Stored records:
● ● ●

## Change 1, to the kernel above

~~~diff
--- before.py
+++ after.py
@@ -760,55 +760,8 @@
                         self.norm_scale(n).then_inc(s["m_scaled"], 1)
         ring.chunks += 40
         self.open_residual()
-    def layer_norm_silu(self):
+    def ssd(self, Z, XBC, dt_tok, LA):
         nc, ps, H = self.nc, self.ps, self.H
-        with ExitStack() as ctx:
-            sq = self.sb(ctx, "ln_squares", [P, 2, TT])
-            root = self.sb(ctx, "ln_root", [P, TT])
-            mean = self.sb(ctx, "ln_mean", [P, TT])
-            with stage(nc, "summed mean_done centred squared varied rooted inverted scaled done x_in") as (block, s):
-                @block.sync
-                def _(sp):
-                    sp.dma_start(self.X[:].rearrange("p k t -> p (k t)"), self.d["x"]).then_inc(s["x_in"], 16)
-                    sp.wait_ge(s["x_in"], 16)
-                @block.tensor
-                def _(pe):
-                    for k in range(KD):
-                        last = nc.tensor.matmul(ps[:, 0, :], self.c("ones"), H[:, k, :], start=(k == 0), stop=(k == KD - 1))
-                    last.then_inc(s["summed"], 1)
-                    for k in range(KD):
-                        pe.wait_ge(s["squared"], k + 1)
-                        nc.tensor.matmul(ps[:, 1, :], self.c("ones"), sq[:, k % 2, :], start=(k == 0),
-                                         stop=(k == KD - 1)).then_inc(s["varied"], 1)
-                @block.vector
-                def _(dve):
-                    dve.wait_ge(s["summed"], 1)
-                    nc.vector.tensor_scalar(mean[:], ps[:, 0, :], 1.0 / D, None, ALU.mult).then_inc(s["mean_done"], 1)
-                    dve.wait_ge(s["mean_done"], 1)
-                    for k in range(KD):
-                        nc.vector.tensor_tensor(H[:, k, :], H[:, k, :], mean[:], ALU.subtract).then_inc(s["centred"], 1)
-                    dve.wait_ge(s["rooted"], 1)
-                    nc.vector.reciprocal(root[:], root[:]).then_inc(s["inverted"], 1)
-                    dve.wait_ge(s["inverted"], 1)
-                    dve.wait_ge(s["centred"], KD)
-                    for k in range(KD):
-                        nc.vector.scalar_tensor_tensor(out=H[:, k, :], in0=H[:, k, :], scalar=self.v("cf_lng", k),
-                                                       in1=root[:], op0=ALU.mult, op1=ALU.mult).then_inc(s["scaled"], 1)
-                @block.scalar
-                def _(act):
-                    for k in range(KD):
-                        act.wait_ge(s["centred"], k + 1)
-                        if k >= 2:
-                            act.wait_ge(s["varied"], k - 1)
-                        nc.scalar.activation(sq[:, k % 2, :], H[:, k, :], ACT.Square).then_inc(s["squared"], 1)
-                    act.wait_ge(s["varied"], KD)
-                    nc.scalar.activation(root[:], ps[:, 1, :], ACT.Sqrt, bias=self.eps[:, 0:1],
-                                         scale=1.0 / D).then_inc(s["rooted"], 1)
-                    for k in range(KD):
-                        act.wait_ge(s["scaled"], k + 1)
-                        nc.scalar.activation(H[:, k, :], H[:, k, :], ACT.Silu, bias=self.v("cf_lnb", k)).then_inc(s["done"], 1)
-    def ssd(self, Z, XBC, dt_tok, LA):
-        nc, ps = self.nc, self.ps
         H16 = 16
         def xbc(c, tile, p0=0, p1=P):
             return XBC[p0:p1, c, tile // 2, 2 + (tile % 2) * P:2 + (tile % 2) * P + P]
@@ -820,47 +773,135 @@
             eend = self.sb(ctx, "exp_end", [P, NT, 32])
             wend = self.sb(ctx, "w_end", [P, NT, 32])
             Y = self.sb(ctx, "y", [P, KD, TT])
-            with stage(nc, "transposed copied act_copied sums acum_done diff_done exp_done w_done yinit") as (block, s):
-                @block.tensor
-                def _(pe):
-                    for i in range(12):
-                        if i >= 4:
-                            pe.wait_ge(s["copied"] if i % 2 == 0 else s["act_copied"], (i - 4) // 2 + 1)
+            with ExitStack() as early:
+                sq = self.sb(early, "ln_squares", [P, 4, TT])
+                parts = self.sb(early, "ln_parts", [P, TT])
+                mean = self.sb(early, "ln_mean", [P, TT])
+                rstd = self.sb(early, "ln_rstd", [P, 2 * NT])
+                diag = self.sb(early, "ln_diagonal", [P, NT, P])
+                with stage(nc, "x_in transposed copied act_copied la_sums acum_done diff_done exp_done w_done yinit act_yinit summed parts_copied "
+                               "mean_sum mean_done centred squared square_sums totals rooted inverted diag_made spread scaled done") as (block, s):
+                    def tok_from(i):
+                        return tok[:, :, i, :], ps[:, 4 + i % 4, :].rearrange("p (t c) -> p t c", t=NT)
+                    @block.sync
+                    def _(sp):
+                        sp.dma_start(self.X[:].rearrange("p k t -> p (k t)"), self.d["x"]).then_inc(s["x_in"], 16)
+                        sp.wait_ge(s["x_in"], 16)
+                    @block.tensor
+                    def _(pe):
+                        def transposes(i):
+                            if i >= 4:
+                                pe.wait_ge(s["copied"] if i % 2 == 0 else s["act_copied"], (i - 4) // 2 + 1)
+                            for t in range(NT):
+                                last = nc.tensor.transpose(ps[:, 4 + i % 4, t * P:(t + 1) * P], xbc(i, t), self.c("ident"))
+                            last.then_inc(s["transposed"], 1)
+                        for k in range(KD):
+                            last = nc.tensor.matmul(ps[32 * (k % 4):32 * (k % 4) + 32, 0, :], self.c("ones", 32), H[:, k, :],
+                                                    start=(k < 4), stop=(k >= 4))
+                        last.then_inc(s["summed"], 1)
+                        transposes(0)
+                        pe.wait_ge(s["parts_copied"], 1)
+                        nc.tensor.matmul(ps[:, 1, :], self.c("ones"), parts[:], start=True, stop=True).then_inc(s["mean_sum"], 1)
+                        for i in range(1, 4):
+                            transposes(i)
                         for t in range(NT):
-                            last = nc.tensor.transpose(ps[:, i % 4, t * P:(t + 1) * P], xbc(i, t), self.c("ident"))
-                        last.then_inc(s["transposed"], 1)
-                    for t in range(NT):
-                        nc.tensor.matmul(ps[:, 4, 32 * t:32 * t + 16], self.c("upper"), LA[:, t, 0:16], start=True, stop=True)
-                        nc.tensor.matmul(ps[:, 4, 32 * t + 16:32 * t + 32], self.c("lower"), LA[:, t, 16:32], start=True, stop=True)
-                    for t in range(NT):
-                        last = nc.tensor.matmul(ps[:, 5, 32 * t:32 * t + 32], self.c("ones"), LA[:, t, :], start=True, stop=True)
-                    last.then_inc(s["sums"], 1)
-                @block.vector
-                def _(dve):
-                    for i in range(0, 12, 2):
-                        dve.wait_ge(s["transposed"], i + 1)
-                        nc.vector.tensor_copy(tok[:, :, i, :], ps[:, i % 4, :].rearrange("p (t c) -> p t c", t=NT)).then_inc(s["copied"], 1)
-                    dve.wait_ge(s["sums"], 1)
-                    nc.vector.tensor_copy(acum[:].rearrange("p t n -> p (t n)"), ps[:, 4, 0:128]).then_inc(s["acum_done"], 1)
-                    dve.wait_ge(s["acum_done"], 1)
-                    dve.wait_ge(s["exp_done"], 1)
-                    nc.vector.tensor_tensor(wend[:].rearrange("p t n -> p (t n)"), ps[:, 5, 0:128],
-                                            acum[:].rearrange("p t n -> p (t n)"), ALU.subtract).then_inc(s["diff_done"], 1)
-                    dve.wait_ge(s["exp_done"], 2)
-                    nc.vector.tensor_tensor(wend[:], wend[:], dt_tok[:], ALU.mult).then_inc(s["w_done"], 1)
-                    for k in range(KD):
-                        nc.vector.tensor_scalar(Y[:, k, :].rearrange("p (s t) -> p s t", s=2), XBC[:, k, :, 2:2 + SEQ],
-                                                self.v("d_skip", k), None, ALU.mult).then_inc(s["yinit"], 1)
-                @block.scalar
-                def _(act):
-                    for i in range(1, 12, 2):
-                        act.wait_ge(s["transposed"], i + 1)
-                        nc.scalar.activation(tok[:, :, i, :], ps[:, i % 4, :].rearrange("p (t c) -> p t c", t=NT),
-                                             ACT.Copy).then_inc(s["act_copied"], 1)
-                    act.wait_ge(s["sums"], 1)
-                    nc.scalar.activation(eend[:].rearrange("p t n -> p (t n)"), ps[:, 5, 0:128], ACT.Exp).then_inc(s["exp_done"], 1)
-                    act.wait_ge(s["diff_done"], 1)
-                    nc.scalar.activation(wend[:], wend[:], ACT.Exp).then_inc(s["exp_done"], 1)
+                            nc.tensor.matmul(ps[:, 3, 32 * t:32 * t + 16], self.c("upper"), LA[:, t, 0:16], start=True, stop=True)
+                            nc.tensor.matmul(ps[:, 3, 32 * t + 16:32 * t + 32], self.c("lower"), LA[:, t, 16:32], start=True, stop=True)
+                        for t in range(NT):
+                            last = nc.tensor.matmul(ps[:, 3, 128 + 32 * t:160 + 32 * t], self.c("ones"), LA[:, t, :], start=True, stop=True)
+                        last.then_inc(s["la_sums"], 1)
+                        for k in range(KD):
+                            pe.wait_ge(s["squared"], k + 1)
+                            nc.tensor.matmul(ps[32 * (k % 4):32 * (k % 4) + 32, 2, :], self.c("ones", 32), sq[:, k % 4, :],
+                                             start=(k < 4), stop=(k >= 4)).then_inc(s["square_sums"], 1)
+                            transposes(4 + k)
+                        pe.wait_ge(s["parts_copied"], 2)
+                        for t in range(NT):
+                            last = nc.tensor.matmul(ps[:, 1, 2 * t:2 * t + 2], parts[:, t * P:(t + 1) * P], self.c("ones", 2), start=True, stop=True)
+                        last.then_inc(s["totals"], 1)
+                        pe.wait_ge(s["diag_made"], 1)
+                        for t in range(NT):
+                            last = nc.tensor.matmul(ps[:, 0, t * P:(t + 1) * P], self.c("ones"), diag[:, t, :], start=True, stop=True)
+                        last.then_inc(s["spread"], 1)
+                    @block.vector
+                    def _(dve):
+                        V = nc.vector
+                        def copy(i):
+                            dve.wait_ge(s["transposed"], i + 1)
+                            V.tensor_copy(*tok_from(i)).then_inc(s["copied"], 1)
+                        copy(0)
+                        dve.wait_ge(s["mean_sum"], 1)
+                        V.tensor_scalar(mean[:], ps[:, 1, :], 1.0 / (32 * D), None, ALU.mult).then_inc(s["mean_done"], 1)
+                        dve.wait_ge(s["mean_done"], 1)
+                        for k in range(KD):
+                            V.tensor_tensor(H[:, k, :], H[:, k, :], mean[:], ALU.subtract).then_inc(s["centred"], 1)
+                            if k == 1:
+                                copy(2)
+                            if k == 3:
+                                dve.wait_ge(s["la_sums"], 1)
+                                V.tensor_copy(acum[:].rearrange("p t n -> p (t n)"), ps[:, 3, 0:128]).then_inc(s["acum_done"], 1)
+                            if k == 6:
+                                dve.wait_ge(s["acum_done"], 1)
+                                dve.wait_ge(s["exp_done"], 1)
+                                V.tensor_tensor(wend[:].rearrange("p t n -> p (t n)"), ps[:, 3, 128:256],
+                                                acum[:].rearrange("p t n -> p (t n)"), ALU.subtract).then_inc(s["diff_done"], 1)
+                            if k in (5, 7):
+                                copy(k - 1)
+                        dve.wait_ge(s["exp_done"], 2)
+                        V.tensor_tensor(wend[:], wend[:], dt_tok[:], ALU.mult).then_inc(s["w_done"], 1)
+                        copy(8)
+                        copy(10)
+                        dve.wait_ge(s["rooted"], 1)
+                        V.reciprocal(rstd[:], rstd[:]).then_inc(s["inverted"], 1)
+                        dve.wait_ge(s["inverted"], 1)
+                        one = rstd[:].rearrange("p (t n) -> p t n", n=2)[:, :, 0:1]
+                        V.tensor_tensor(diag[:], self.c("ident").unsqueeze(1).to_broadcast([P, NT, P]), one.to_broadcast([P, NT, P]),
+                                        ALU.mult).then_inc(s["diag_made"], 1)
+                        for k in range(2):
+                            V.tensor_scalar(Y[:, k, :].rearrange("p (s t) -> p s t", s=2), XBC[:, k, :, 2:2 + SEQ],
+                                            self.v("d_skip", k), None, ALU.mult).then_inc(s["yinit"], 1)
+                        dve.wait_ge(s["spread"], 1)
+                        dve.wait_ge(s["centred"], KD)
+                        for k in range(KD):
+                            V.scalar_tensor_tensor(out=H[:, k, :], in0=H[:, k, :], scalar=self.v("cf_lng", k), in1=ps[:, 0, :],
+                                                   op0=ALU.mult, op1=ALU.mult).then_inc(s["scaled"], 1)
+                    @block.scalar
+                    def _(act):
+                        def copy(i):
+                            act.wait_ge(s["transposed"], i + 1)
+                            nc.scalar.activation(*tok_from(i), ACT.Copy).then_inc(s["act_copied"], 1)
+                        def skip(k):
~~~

● ● ●

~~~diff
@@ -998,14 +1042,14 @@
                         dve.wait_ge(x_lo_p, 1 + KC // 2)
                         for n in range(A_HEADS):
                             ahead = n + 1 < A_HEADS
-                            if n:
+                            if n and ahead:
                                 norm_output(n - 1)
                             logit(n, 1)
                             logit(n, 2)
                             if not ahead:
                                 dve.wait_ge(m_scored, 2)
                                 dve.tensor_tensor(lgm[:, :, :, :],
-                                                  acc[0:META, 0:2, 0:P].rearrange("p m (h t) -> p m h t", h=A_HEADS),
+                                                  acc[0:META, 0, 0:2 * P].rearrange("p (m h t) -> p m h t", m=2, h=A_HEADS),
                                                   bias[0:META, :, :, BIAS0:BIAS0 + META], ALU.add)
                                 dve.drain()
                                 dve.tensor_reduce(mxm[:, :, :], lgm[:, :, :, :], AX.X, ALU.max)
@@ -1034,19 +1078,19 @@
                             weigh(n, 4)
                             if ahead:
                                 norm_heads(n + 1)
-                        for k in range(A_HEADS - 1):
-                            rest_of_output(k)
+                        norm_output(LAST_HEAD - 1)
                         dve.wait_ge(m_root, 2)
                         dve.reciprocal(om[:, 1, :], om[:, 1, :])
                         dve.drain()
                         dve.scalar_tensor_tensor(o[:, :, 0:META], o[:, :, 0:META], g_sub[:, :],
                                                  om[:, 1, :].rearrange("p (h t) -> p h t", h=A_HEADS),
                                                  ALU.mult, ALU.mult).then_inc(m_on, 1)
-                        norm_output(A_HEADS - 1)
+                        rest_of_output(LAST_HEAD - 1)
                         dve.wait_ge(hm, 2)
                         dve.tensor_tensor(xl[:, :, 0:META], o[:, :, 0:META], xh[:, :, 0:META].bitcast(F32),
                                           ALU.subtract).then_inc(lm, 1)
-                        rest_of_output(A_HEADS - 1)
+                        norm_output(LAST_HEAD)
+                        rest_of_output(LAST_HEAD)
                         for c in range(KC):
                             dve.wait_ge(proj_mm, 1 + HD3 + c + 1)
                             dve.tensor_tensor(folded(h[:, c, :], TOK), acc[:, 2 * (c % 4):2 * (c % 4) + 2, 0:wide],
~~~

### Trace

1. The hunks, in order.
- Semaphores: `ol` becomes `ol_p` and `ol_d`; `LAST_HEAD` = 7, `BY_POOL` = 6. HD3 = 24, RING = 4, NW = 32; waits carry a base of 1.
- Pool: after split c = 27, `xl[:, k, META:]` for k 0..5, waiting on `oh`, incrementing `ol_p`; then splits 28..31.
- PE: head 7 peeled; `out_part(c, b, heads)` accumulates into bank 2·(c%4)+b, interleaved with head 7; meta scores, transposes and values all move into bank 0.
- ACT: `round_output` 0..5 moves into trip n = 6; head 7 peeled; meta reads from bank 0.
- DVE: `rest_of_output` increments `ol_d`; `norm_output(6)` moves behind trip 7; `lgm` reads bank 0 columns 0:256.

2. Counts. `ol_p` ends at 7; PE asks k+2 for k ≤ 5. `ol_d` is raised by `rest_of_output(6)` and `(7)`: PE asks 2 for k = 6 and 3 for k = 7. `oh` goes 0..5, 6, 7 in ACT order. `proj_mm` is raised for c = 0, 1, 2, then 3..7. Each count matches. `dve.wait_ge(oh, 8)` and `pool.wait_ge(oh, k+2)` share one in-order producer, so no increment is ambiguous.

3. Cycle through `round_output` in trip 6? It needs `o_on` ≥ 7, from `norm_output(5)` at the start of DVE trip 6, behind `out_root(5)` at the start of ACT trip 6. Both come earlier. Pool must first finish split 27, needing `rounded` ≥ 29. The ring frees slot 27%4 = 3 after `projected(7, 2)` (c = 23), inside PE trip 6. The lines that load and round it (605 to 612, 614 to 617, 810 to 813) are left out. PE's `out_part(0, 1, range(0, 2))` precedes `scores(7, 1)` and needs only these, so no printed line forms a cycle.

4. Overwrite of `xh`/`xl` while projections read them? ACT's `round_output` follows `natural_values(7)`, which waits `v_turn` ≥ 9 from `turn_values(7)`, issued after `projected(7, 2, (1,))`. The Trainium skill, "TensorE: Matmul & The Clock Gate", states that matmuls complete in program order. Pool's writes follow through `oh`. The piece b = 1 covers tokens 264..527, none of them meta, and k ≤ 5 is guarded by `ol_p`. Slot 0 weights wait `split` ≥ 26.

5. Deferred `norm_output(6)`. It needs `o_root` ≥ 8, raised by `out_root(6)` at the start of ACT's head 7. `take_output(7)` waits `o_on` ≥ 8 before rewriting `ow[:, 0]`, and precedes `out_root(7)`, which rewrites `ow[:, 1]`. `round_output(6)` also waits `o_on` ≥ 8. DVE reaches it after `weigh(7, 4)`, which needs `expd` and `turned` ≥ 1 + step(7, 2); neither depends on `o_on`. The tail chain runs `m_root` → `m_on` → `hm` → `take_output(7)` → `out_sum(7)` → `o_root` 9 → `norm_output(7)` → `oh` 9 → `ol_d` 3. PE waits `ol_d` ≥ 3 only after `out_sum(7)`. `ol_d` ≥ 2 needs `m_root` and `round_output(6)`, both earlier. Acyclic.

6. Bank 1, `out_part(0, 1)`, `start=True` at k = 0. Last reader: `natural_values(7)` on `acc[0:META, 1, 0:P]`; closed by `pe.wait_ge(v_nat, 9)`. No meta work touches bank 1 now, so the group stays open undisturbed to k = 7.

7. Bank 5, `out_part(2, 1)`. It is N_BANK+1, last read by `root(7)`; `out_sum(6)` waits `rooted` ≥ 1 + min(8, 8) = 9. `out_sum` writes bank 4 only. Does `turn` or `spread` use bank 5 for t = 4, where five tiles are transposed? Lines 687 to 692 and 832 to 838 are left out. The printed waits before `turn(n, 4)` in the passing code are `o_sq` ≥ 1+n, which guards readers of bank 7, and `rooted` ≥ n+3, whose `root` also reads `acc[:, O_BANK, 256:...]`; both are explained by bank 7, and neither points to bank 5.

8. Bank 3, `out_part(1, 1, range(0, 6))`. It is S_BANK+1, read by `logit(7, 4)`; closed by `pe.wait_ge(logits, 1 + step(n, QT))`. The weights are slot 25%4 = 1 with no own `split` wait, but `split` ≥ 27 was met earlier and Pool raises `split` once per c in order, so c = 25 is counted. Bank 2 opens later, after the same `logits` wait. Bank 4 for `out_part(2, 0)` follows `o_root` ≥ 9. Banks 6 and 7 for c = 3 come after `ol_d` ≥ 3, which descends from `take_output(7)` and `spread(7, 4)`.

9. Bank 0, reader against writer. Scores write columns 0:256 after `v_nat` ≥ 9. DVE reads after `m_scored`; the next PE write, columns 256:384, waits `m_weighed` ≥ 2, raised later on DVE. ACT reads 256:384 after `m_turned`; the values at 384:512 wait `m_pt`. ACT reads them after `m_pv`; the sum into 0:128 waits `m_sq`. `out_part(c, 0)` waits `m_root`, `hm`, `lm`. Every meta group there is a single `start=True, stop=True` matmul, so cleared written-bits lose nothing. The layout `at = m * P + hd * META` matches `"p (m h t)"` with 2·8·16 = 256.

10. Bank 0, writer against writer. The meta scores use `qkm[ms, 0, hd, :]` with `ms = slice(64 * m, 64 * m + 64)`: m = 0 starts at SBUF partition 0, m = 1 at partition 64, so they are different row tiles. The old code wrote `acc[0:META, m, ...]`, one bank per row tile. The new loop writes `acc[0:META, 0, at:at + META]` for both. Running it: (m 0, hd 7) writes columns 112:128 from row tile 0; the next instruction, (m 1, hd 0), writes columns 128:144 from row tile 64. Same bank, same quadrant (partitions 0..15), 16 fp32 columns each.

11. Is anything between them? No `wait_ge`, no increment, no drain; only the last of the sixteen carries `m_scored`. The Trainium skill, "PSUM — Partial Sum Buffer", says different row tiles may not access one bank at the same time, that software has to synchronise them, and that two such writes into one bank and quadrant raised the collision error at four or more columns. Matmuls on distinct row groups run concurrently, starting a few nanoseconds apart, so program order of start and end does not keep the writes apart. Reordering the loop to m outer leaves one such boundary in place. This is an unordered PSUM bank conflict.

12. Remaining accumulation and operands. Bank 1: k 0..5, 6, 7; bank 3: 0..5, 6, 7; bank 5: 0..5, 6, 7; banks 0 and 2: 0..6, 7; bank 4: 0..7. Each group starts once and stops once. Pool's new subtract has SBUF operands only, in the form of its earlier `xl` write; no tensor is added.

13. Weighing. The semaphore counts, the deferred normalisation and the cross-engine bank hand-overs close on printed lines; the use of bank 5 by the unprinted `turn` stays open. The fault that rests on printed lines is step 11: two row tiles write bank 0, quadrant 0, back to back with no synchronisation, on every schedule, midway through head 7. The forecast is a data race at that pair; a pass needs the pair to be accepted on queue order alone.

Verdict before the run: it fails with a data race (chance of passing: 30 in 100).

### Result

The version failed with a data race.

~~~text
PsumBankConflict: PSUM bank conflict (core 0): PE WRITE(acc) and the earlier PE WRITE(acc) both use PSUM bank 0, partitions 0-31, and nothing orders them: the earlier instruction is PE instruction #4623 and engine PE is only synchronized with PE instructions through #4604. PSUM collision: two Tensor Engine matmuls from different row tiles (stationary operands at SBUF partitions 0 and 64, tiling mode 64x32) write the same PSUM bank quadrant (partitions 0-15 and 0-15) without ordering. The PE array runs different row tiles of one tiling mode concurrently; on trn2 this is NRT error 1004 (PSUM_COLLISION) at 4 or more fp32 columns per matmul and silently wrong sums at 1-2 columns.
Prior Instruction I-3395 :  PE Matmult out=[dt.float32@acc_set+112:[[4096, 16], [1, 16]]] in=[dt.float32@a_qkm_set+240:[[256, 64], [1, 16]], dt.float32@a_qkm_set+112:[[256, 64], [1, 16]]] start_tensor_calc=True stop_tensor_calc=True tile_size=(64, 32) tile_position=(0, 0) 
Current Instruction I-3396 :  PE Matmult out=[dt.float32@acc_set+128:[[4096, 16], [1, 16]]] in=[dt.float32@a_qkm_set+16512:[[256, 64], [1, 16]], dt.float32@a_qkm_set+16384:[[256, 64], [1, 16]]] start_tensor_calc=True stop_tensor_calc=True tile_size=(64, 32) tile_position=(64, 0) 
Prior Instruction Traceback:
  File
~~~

● ● ●

▸ Task directions:
Scan the entries above for the string "passing", and copy every line where it turns up.

▸ Reply:
7. Bank 5, `out_part(2, 1)`. It is N_BANK+1, last read by `root(7)`; `out_sum(6)` waits `rooted` ≥ 1 + min(8, 8) = 9. `out_sum` writes bank 4 only. Does `turn` or `spread` use bank 5 for t = 4, where five tiles are transposed? Lines 687 to 692 and 832 to 838 are left out. The printed waits before `turn(n, 4)` in the passing code are `o_sq` ≥ 1+n, which guards readers of bank 7, and `rooted` ≥ n+3, whose `root` also reads `acc[:, O_BANK, 256:...]`; both are explained by bank 7, and neither points to bank 5.
Verdict before the run: it fails with a data race (chance of passing: 30 in 100).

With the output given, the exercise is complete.